DATA SHOWN:
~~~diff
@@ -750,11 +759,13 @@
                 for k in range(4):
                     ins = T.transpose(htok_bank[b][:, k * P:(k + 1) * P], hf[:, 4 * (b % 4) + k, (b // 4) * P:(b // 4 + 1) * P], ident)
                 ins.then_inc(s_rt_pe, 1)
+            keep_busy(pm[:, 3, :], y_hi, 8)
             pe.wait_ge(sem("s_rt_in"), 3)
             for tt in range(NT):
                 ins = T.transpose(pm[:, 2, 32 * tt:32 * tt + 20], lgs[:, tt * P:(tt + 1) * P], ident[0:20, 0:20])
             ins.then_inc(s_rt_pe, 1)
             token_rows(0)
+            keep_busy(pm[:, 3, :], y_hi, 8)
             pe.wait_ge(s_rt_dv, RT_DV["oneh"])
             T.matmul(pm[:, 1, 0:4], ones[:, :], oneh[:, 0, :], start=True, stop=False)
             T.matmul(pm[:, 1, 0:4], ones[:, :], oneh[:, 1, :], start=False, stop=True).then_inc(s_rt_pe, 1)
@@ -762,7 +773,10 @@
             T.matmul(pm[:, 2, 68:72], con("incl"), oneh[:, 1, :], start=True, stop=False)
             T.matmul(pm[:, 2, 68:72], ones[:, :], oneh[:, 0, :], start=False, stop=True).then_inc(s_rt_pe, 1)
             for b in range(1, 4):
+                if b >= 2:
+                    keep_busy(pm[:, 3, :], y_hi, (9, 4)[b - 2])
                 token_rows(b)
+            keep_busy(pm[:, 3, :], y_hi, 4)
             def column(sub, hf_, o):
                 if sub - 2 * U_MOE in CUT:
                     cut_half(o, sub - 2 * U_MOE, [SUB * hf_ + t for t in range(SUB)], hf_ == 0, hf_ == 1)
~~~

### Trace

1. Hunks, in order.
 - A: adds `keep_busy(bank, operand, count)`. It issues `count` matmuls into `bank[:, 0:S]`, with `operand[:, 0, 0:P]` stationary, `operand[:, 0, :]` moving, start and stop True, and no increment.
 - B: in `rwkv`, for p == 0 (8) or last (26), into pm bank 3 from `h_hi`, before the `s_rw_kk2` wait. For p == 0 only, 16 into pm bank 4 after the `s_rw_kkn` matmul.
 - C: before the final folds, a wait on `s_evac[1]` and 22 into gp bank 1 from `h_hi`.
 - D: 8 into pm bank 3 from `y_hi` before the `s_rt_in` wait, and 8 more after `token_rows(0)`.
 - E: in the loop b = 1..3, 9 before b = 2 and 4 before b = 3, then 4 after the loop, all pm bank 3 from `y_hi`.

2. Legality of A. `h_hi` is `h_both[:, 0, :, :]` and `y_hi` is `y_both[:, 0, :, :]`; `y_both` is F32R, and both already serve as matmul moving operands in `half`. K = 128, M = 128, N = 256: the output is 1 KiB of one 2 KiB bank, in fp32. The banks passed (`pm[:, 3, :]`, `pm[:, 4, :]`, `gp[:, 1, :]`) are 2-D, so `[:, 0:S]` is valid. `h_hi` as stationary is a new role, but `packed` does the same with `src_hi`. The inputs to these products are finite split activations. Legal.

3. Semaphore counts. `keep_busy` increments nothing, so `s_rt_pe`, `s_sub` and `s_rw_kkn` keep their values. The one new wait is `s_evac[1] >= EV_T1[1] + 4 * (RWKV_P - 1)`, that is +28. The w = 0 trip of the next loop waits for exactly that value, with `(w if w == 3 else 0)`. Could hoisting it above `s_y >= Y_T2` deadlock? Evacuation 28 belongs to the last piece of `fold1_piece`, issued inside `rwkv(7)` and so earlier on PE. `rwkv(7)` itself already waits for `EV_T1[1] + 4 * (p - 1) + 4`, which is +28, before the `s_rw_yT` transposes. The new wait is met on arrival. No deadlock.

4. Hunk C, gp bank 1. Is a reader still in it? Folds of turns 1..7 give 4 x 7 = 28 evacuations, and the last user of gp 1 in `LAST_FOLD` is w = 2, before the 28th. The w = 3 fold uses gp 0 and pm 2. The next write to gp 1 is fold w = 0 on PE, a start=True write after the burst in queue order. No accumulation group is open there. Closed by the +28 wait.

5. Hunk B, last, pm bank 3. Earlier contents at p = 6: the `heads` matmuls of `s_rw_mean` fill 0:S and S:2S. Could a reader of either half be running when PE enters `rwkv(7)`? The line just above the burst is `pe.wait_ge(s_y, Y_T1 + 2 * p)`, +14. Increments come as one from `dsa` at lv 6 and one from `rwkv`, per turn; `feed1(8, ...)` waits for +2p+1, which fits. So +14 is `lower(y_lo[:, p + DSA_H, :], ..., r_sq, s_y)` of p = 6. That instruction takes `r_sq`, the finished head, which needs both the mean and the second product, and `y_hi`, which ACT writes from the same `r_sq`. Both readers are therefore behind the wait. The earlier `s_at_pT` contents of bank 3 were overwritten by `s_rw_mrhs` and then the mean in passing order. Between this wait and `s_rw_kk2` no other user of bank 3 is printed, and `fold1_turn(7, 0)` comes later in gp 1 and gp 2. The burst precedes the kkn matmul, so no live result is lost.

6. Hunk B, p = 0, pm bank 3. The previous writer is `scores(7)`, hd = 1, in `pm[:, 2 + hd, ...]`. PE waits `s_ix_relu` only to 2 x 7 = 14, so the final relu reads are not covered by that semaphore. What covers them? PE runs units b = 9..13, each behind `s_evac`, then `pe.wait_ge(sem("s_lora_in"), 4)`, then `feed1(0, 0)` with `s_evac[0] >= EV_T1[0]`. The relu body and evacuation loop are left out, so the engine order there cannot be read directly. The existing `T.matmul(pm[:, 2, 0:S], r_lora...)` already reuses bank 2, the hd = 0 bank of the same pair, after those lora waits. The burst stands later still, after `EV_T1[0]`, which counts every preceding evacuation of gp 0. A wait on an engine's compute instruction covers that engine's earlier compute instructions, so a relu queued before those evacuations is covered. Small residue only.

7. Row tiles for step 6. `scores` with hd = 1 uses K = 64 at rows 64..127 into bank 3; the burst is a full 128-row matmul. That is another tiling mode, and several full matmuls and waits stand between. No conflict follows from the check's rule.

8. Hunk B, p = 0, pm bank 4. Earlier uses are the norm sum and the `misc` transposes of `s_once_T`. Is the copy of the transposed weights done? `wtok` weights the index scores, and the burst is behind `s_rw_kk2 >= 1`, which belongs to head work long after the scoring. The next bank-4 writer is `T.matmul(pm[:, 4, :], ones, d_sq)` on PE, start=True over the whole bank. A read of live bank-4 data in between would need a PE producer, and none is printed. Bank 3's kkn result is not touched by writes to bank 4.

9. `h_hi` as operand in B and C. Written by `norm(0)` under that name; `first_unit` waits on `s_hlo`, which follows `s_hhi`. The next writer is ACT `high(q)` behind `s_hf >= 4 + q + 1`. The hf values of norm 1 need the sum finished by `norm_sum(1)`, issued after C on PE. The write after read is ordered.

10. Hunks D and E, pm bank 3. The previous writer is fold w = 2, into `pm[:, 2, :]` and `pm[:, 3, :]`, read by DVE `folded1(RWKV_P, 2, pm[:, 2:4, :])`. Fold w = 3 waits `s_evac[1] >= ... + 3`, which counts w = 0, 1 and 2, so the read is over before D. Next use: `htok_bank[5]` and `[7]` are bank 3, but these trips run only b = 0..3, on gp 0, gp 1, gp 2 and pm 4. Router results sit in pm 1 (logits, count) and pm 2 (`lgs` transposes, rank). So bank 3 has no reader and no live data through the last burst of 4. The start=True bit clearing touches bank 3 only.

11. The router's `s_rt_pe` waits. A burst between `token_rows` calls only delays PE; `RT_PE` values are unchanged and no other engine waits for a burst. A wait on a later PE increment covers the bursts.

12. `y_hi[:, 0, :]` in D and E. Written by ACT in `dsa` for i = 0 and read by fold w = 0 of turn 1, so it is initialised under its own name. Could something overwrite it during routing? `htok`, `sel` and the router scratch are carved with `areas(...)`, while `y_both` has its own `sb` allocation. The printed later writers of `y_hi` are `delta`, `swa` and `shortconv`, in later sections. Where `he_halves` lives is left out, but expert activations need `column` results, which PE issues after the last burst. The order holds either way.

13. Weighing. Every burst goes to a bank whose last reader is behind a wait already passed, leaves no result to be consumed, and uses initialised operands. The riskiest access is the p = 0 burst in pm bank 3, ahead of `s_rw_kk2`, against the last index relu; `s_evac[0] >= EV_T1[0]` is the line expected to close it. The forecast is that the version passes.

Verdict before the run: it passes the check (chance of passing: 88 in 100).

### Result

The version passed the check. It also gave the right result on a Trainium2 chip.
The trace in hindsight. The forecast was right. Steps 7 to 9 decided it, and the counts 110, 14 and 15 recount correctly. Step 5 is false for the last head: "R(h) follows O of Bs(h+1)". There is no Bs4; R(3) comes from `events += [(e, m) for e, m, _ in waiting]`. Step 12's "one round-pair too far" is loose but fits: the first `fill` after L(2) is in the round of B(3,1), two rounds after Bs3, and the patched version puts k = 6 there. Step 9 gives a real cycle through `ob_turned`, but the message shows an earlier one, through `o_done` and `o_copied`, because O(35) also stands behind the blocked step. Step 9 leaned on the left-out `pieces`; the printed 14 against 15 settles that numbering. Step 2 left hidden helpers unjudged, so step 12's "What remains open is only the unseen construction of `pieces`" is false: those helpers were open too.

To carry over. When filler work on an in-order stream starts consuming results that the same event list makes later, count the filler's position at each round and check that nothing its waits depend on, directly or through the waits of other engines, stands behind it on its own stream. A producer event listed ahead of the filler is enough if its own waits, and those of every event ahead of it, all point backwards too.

ABOUT THIS EXERCISE:
Pull out the lines above in which the word "passes" appears.

OUTPUT FOR THIS EXERCISE:
13. Weighing. Every burst goes to a bank whose last reader is behind a wait already passed, leaves no result to be consumed, and uses initialised operands. The riskiest access is the p = 0 burst in pm bank 3, ahead of `s_rw_kk2`, against the last index relu; `s_evac[0] >= EV_T1[0]` is the line expected to close it. The forecast is that the version passes.
Verdict before the run: it passes the check (chance of passing: 88 in 100).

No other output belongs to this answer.